Every line that includes the word "DMAs" needs to be copied from the listing.

"""

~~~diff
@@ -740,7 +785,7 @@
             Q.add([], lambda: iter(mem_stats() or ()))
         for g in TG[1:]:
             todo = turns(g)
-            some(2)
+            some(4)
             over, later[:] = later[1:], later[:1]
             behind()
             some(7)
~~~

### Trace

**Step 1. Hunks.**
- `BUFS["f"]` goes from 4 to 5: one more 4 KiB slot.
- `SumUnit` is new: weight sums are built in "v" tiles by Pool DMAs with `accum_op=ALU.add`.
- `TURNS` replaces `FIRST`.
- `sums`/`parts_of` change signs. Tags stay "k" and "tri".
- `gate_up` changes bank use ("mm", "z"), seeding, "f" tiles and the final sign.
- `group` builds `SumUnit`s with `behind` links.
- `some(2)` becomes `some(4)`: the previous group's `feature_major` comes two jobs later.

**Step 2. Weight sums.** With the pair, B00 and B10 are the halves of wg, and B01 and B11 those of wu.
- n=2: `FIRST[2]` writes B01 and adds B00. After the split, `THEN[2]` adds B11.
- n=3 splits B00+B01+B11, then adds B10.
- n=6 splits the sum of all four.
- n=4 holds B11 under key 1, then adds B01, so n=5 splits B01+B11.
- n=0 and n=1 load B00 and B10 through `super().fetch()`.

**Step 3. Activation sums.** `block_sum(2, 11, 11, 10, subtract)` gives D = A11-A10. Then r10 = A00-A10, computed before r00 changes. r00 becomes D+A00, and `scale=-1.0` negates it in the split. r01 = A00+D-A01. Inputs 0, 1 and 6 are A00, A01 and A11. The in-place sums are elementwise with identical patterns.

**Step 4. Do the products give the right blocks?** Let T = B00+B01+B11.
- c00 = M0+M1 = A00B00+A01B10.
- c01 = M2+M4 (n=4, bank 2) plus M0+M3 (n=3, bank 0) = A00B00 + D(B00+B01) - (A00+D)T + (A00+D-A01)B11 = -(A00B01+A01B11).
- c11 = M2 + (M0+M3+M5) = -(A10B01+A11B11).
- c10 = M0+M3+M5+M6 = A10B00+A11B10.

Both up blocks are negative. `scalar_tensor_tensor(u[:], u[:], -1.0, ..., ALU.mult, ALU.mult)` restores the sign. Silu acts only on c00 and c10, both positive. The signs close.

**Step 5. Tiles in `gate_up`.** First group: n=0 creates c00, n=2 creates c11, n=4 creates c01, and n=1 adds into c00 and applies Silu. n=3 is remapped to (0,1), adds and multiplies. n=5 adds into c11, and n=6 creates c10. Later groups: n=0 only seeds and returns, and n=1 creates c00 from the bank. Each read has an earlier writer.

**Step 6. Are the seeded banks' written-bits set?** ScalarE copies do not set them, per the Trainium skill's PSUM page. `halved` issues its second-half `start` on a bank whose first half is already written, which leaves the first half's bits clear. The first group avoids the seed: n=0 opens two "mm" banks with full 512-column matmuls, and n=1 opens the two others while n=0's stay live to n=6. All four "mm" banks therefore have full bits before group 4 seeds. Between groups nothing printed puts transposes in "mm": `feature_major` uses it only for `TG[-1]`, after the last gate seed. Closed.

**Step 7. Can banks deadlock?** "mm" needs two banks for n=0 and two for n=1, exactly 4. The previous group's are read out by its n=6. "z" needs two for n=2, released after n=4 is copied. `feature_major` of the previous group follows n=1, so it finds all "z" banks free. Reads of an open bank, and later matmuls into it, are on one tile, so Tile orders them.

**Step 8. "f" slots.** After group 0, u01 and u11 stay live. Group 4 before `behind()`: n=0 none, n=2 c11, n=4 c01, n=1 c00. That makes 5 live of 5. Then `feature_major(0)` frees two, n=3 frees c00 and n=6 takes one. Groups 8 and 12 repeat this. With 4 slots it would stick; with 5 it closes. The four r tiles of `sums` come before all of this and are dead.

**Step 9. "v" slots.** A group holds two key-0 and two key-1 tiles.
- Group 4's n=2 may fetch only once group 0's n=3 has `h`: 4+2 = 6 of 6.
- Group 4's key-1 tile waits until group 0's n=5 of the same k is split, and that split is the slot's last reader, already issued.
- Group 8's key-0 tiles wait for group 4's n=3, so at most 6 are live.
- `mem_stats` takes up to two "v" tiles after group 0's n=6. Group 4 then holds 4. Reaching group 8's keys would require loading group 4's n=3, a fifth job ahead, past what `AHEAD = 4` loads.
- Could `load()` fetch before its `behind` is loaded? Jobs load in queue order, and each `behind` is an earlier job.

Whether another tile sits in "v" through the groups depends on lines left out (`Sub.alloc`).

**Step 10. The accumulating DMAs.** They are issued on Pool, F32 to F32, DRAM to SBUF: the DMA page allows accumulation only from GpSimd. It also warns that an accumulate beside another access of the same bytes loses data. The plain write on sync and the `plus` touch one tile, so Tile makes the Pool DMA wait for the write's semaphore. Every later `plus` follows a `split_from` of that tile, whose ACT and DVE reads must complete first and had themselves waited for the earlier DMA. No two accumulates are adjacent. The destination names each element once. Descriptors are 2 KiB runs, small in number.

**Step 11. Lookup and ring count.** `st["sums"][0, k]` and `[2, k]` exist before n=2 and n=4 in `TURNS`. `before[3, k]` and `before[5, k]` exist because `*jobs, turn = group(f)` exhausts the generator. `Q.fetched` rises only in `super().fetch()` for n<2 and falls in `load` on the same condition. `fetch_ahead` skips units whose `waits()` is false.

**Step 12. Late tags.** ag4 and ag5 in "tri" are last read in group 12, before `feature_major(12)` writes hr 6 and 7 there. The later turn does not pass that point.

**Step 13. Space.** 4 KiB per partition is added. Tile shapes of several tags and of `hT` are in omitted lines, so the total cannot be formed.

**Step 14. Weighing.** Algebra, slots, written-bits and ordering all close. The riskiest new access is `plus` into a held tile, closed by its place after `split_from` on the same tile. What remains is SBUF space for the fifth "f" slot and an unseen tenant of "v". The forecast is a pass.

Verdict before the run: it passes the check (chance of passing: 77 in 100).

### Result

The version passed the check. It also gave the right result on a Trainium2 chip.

"""

» **Solution below**:
- `SumUnit` is new: weight sums are built in "v" tiles by Pool DMAs with `accum_op=ALU.add`.
**Step 10. The accumulating DMAs.** They are issued on Pool, F32 to F32, DRAM to SBUF: the DMA page allows accumulation only from GpSimd. It also warns that an accumulate beside another access of the same bytes loses data. The plain write on sync and the `plus` touch one tile, so Tile makes the Pool DMA wait for the write's semaphore. Every later `plus` follows a `split_from` of that tile, whose ACT and DVE reads must complete first and had themselves waited for the earlier DMA. No two accumulates are adjacent. The destination names each element once. Descriptors are 2 KiB runs, small in number.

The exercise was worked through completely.